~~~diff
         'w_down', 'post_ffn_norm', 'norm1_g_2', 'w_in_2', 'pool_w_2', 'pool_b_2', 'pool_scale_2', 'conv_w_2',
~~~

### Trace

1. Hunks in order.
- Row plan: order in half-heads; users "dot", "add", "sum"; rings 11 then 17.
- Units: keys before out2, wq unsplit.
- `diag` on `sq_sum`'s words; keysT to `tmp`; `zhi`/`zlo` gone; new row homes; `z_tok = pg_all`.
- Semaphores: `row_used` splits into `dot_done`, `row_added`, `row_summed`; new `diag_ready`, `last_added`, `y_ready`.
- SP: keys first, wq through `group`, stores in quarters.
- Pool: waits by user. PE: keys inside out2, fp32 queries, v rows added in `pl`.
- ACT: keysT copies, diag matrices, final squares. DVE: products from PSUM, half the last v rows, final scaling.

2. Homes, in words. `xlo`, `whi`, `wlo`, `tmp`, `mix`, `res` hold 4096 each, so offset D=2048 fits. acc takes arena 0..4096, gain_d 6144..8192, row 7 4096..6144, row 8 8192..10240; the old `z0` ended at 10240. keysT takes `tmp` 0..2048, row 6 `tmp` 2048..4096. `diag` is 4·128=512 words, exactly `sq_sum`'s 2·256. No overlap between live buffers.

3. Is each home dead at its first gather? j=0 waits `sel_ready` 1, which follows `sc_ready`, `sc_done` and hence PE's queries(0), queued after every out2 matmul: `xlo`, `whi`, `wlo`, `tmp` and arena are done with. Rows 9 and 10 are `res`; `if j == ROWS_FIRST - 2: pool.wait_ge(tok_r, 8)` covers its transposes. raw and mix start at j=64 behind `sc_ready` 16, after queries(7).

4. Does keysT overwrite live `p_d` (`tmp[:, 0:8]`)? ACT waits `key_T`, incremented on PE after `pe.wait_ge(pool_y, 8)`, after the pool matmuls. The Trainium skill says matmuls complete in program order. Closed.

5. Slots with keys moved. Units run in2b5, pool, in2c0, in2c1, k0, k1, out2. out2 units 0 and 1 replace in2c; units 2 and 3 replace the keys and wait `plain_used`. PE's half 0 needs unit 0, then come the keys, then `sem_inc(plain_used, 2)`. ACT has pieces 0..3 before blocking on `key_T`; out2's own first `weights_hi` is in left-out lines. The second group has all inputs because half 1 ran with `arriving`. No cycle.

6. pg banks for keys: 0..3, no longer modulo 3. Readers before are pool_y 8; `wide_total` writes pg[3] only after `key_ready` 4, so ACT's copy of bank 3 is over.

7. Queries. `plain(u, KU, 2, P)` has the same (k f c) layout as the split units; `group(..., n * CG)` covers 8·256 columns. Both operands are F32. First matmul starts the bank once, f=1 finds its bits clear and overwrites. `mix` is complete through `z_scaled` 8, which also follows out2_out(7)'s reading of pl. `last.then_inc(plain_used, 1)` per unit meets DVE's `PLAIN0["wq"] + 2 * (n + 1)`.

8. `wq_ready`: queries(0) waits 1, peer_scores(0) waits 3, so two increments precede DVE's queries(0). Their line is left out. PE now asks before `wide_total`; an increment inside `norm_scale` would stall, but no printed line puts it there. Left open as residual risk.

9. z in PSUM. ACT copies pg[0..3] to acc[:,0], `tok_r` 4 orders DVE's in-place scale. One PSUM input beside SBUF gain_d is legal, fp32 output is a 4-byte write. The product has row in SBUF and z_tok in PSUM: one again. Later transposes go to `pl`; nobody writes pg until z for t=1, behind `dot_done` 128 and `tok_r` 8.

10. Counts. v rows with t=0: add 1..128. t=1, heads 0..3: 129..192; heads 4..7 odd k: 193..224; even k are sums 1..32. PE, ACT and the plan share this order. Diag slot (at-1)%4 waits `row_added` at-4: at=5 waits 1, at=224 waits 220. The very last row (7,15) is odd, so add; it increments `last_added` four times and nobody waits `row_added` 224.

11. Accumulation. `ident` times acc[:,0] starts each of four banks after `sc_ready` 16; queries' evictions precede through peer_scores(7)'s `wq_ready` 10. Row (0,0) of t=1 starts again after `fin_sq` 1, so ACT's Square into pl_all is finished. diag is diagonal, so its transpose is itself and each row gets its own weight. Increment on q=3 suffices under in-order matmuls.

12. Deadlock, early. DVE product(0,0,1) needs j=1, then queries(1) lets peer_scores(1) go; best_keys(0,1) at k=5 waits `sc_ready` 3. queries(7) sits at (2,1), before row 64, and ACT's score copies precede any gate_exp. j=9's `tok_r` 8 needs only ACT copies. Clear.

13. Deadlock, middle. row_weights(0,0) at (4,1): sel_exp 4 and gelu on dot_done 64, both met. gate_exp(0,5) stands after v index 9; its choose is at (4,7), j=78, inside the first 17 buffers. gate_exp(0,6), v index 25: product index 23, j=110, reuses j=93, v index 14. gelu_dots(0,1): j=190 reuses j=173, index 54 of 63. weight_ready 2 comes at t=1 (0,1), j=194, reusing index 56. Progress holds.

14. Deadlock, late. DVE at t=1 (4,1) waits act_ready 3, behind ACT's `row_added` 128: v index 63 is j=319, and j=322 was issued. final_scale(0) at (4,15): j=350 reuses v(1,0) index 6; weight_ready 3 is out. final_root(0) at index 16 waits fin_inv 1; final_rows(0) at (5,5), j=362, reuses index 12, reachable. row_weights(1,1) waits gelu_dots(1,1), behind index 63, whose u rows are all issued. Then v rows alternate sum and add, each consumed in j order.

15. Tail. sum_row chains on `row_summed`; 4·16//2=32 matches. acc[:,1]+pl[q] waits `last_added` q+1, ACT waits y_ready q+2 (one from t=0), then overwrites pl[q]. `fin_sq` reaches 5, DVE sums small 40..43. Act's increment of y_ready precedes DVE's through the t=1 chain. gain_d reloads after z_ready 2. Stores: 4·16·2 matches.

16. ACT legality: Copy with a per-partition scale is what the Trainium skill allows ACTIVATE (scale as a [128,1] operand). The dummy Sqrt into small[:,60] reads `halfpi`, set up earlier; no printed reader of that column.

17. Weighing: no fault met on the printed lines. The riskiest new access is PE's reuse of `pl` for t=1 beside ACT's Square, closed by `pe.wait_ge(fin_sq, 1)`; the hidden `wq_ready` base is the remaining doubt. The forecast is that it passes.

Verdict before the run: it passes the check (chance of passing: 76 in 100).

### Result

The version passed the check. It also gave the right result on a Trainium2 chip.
━━━━━━━━━━━━━━━━
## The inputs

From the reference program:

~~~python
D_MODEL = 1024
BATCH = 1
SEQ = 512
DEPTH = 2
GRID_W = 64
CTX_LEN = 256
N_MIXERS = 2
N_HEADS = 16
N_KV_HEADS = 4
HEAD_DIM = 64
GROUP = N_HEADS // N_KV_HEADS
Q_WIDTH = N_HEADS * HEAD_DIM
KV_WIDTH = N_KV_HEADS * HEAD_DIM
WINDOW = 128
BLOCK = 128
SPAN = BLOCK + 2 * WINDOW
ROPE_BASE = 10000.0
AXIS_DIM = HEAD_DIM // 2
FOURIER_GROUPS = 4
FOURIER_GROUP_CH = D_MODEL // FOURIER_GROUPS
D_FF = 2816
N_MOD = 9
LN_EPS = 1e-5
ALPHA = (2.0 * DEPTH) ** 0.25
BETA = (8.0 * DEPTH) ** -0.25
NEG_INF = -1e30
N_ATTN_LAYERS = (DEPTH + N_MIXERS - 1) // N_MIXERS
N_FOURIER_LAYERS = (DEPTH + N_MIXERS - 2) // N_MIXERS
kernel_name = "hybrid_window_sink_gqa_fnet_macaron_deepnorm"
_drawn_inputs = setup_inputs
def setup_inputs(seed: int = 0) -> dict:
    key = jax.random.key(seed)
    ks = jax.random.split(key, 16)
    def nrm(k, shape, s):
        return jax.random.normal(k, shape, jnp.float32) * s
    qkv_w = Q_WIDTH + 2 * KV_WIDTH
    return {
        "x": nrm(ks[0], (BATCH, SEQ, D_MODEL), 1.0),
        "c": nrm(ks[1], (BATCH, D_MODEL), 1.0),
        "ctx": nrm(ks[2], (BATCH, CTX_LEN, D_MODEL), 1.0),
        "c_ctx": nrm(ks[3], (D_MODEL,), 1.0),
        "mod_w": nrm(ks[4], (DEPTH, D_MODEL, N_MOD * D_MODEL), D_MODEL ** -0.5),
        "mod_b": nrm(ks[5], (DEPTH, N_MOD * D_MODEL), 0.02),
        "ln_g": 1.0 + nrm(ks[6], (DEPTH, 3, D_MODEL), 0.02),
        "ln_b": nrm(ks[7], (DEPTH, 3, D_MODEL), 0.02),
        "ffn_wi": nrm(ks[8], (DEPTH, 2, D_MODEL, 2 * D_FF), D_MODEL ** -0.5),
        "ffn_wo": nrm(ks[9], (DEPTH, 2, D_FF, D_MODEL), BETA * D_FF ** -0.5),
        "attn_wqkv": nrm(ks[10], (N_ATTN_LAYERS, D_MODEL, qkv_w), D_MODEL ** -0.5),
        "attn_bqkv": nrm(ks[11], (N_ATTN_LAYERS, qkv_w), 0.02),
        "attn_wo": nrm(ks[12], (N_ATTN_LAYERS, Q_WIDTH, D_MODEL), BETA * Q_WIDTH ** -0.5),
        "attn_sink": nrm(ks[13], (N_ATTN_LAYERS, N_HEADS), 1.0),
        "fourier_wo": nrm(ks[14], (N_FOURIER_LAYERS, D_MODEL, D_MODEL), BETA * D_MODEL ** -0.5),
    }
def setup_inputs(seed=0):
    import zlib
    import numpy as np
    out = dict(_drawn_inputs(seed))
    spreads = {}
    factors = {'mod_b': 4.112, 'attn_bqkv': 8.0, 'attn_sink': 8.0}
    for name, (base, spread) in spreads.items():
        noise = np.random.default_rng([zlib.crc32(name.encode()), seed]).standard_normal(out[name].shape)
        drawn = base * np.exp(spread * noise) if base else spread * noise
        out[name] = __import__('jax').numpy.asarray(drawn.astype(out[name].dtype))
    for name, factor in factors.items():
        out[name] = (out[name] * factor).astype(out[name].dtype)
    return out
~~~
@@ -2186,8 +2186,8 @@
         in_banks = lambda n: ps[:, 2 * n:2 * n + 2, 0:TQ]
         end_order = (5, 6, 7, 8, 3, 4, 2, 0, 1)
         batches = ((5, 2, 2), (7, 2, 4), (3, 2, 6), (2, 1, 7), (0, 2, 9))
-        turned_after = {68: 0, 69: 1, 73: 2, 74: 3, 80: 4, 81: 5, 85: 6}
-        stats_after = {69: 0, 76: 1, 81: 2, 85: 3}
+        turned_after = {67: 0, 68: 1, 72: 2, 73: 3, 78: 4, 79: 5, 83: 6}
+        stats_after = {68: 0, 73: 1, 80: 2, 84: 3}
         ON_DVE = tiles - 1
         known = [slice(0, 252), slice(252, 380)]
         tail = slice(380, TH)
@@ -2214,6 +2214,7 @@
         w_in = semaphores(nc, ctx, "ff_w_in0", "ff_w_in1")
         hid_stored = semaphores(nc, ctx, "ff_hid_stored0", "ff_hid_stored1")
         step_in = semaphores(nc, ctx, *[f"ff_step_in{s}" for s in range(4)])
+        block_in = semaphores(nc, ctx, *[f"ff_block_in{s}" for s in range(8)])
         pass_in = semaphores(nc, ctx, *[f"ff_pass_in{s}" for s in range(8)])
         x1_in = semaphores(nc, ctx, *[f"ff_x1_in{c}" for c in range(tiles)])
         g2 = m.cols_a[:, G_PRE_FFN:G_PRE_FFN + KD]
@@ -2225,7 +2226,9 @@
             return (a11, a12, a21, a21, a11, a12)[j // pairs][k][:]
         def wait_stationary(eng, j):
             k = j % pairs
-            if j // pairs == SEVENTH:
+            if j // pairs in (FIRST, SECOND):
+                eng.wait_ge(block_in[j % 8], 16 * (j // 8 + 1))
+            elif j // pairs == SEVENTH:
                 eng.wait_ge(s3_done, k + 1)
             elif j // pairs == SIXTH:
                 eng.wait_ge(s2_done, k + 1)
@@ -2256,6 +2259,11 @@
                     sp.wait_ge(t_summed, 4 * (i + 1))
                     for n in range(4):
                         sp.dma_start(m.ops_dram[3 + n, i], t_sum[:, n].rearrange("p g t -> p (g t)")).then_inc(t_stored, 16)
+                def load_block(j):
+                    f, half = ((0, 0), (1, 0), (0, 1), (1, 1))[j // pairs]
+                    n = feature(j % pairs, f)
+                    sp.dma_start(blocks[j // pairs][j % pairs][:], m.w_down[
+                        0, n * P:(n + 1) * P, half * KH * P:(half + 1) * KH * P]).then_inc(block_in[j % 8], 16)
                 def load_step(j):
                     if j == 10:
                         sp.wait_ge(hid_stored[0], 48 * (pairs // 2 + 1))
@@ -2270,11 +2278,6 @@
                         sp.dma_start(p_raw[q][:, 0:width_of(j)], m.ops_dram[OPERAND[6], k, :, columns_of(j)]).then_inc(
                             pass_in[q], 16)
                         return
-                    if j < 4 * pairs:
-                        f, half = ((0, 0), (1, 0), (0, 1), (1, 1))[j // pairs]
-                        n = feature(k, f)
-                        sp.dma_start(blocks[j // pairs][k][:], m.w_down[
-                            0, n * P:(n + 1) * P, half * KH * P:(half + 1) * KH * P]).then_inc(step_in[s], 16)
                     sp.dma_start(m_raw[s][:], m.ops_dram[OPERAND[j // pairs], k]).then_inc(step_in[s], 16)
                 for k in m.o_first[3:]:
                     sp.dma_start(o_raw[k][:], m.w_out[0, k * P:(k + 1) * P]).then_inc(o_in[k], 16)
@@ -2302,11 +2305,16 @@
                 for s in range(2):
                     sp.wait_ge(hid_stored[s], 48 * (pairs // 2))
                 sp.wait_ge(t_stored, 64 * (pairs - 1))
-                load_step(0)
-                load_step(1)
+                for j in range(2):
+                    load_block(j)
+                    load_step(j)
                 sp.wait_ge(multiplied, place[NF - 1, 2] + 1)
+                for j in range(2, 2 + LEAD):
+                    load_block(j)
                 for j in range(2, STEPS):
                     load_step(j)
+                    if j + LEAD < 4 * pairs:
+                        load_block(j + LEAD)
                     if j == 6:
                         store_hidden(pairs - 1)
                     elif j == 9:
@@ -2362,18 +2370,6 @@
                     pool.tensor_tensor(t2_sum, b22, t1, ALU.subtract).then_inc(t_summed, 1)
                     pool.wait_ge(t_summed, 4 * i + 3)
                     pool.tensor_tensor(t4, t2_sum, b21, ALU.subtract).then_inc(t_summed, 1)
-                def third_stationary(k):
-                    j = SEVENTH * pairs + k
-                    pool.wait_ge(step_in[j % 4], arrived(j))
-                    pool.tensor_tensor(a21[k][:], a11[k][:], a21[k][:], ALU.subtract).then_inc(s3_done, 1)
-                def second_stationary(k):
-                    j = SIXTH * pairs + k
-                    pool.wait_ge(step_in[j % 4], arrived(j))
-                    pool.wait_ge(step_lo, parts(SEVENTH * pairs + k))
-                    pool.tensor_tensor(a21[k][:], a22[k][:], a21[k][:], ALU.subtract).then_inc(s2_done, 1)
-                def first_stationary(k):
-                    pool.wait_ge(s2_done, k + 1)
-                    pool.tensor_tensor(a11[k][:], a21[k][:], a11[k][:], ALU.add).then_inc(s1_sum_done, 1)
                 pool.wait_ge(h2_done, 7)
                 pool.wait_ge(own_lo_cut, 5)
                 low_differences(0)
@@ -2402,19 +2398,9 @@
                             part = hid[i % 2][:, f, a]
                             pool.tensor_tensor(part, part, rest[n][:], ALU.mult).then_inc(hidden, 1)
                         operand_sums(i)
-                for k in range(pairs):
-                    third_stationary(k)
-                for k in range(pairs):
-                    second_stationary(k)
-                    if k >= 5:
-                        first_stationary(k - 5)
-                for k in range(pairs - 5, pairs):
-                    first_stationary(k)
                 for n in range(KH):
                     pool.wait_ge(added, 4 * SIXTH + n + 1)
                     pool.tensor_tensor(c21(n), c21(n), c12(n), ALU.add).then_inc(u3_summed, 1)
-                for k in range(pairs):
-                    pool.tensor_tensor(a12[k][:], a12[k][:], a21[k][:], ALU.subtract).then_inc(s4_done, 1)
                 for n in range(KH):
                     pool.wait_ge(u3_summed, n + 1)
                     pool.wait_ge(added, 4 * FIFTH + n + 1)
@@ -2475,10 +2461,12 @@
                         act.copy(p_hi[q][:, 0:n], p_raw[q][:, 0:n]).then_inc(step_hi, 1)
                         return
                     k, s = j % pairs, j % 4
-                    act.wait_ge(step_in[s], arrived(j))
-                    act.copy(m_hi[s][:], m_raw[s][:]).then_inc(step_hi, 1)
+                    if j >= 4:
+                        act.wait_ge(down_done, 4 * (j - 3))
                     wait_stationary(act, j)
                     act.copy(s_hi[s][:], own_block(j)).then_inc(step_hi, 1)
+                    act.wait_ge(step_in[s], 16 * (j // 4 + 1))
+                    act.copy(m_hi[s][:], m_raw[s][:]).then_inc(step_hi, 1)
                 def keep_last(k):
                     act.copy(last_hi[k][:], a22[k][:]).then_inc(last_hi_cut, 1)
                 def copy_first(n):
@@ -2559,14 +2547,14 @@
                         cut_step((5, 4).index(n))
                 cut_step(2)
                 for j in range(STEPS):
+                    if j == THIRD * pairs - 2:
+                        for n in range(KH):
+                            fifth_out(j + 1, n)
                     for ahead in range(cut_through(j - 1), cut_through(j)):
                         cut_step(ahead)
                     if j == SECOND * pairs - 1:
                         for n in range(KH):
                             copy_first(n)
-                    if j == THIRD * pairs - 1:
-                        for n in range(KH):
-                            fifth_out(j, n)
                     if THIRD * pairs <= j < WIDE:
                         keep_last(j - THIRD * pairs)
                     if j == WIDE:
━━━━━━━━━━━━━━━━
Go through the listing above line by line and say how many lines hold the word "skill". Reply with that number only.

ANSWER TO THE EXERCISE
2